--- INPUT MATERIAL ---

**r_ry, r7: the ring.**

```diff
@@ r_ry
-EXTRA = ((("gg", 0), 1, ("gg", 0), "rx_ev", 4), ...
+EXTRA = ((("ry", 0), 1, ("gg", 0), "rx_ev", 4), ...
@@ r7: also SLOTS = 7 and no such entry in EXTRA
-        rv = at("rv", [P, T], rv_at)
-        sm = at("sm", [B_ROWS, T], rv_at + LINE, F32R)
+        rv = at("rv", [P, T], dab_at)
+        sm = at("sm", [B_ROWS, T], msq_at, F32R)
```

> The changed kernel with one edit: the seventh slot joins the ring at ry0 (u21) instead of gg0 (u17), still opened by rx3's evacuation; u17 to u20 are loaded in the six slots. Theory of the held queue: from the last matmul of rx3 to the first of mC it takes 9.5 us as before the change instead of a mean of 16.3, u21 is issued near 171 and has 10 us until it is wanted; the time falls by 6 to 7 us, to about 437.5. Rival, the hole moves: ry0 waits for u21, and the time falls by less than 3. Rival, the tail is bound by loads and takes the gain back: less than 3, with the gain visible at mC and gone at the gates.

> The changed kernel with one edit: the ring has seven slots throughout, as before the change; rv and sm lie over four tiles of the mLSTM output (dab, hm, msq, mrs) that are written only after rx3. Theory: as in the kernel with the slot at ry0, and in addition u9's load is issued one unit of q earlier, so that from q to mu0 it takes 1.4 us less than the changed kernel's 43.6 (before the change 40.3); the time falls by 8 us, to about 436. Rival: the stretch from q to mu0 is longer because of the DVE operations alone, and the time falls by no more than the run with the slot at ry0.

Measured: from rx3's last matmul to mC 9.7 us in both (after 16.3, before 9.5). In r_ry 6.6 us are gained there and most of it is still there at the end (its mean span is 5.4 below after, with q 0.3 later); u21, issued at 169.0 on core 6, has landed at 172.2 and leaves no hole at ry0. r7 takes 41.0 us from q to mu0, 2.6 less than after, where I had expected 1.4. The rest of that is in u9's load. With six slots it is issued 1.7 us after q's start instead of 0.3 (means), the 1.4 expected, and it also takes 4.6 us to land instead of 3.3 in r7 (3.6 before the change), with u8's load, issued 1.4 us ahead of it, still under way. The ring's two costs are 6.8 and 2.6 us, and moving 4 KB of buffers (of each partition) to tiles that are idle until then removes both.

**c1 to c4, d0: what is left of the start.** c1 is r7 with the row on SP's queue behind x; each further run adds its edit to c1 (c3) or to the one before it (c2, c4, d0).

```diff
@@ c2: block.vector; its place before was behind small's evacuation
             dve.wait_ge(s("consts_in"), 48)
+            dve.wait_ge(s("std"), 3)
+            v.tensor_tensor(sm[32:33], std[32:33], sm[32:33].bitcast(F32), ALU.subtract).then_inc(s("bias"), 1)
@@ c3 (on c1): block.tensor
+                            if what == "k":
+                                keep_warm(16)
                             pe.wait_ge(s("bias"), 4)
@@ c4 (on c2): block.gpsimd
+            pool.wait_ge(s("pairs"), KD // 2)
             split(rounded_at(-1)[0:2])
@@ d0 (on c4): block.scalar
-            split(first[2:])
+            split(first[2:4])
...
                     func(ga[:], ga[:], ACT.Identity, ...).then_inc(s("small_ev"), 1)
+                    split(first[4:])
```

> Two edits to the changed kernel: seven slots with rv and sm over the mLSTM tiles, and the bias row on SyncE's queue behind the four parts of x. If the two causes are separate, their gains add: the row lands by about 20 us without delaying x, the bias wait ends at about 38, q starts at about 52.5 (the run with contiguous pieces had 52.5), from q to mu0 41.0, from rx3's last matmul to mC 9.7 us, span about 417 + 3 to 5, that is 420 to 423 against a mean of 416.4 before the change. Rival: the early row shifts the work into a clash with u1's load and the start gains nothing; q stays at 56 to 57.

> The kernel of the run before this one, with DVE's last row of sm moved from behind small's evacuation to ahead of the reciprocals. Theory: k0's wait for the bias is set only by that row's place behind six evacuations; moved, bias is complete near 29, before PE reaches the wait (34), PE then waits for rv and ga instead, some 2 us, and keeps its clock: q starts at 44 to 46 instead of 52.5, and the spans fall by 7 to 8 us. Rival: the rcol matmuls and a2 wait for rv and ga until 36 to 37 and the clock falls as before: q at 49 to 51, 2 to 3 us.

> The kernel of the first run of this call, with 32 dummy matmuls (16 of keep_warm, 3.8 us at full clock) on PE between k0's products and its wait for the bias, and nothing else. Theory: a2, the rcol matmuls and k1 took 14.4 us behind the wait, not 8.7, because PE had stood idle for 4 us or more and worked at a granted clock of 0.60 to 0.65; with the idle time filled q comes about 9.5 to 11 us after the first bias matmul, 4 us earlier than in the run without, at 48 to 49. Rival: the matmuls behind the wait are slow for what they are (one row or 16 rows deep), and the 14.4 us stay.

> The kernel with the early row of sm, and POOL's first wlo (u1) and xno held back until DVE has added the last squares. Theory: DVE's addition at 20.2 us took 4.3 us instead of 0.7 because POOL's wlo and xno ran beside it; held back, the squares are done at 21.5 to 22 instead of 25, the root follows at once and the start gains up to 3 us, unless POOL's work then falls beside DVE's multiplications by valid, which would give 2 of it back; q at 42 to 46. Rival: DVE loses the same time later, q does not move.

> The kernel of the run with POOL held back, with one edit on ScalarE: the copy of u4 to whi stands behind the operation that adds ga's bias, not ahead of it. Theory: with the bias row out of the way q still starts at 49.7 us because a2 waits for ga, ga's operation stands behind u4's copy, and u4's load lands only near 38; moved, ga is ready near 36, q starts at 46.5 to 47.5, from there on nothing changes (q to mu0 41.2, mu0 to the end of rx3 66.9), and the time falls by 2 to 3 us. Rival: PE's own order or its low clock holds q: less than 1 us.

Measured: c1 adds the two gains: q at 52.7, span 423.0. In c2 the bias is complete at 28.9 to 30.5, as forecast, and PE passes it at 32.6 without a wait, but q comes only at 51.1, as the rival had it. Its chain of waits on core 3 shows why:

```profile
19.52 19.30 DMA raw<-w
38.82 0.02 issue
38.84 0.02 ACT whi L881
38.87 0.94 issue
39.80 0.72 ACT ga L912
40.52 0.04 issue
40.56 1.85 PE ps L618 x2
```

---

◆ **EXERCISE DESCRIPTION**
Make an exact copy of every record in the listing.

◆ **WRITTEN REPLY**
**r_ry, r7: the ring.**

```diff
@@ r_ry
-EXTRA = ((("gg", 0), 1, ("gg", 0), "rx_ev", 4), ...
+EXTRA = ((("ry", 0), 1, ("gg", 0), "rx_ev", 4), ...
@@ r7: also SLOTS = 7 and no such entry in EXTRA
-        rv = at("rv", [P, T], rv_at)
-        sm = at("sm", [B_ROWS, T], rv_at + LINE, F32R)
+        rv = at("rv", [P, T], dab_at)
+        sm = at("sm", [B_ROWS, T], msq_at, F32R)
```

> The changed kernel with one edit: the seventh slot joins the ring at ry0 (u21) instead of gg0 (u17), still opened by rx3's evacuation; u17 to u20 are loaded in the six slots. Theory of the held queue: from the last matmul of rx3 to the first of mC it takes 9.5 us as before the change instead of a mean of 16.3, u21 is issued near 171 and has 10 us until it is wanted; the time falls by 6 to 7 us, to about 437.5. Rival, the hole moves: ry0 waits for u21, and the time falls by less than 3. Rival, the tail is bound by loads and takes the gain back: less than 3, with the gain visible at mC and gone at the gates.

> The changed kernel with one edit: the ring has seven slots throughout, as before the change; rv and sm lie over four tiles of the mLSTM output (dab, hm, msq, mrs) that are written only after rx3. Theory: as in the kernel with the slot at ry0, and in addition u9's load is issued one unit of q earlier, so that from q to mu0 it takes 1.4 us less than the changed kernel's 43.6 (before the change 40.3); the time falls by 8 us, to about 436. Rival: the stretch from q to mu0 is longer because of the DVE operations alone, and the time falls by no more than the run with the slot at ry0.

Measured: from rx3's last matmul to mC 9.7 us in both (after 16.3, before 9.5). In r_ry 6.6 us are gained there and most of it is still there at the end (its mean span is 5.4 below after, with q 0.3 later); u21, issued at 169.0 on core 6, has landed at 172.2 and leaves no hole at ry0. r7 takes 41.0 us from q to mu0, 2.6 less than after, where I had expected 1.4. The rest of that is in u9's load. With six slots it is issued 1.7 us after q's start instead of 0.3 (means), the 1.4 expected, and it also takes 4.6 us to land instead of 3.3 in r7 (3.6 before the change), with u8's load, issued 1.4 us ahead of it, still under way. The ring's two costs are 6.8 and 2.6 us, and moving 4 KB of buffers (of each partition) to tiles that are idle until then removes both.

**c1 to c4, d0: what is left of the start.** c1 is r7 with the row on SP's queue behind x; each further run adds its edit to c1 (c3) or to the one before it (c2, c4, d0).

```diff
@@ c2: block.vector; its place before was behind small's evacuation
             dve.wait_ge(s("consts_in"), 48)
+            dve.wait_ge(s("std"), 3)
+            v.tensor_tensor(sm[32:33], std[32:33], sm[32:33].bitcast(F32), ALU.subtract).then_inc(s("bias"), 1)
@@ c3 (on c1): block.tensor
+                            if what == "k":
+                                keep_warm(16)
                             pe.wait_ge(s("bias"), 4)
@@ c4 (on c2): block.gpsimd
+            pool.wait_ge(s("pairs"), KD // 2)
             split(rounded_at(-1)[0:2])
@@ d0 (on c4): block.scalar
-            split(first[2:])
+            split(first[2:4])
...
                     func(ga[:], ga[:], ACT.Identity, ...).then_inc(s("small_ev"), 1)
+                    split(first[4:])
```

> Two edits to the changed kernel: seven slots with rv and sm over the mLSTM tiles, and the bias row on SyncE's queue behind the four parts of x. If the two causes are separate, their gains add: the row lands by about 20 us without delaying x, the bias wait ends at about 38, q starts at about 52.5 (the run with contiguous pieces had 52.5), from q to mu0 41.0, from rx3's last matmul to mC 9.7 us, span about 417 + 3 to 5, that is 420 to 423 against a mean of 416.4 before the change. Rival: the early row shifts the work into a clash with u1's load and the start gains nothing; q stays at 56 to 57.

> The kernel of the run before this one, with DVE's last row of sm moved from behind small's evacuation to ahead of the reciprocals. Theory: k0's wait for the bias is set only by that row's place behind six evacuations; moved, bias is complete near 29, before PE reaches the wait (34), PE then waits for rv and ga instead, some 2 us, and keeps its clock: q starts at 44 to 46 instead of 52.5, and the spans fall by 7 to 8 us. Rival: the rcol matmuls and a2 wait for rv and ga until 36 to 37 and the clock falls as before: q at 49 to 51, 2 to 3 us.

> The kernel of the first run of this call, with 32 dummy matmuls (16 of keep_warm, 3.8 us at full clock) on PE between k0's products and its wait for the bias, and nothing else. Theory: a2, the rcol matmuls and k1 took 14.4 us behind the wait, not 8.7, because PE had stood idle for 4 us or more and worked at a granted clock of 0.60 to 0.65; with the idle time filled q comes about 9.5 to 11 us after the first bias matmul, 4 us earlier than in the run without, at 48 to 49. Rival: the matmuls behind the wait are slow for what they are (one row or 16 rows deep), and the 14.4 us stay.

> The kernel with the early row of sm, and POOL's first wlo (u1) and xno held back until DVE has added the last squares. Theory: DVE's addition at 20.2 us took 4.3 us instead of 0.7 because POOL's wlo and xno ran beside it; held back, the squares are done at 21.5 to 22 instead of 25, the root follows at once and the start gains up to 3 us, unless POOL's work then falls beside DVE's multiplications by valid, which would give 2 of it back; q at 42 to 46. Rival: DVE loses the same time later, q does not move.

> The kernel of the run with POOL held back, with one edit on ScalarE: the copy of u4 to whi stands behind the operation that adds ga's bias, not ahead of it. Theory: with the bias row out of the way q still starts at 49.7 us because a2 waits for ga, ga's operation stands behind u4's copy, and u4's load lands only near 38; moved, ga is ready near 36, q starts at 46.5 to 47.5, from there on nothing changes (q to mu0 41.2, mu0 to the end of rx3 66.9), and the time falls by 2 to 3 us. Rival: PE's own order or its low clock holds q: less than 1 us.

Measured: c1 adds the two gains: q at 52.7, span 423.0. In c2 the bias is complete at 28.9 to 30.5, as forecast, and PE passes it at 32.6 without a wait, but q comes only at 51.1, as the rival had it. Its chain of waits on core 3 shows why:

```profile
19.52 19.30 DMA raw<-w
38.82 0.02 issue
38.84 0.02 ACT whi L881
38.87 0.94 issue
39.80 0.72 ACT ga L912
40.52 0.04 issue
40.56 1.85 PE ps L618 x2
```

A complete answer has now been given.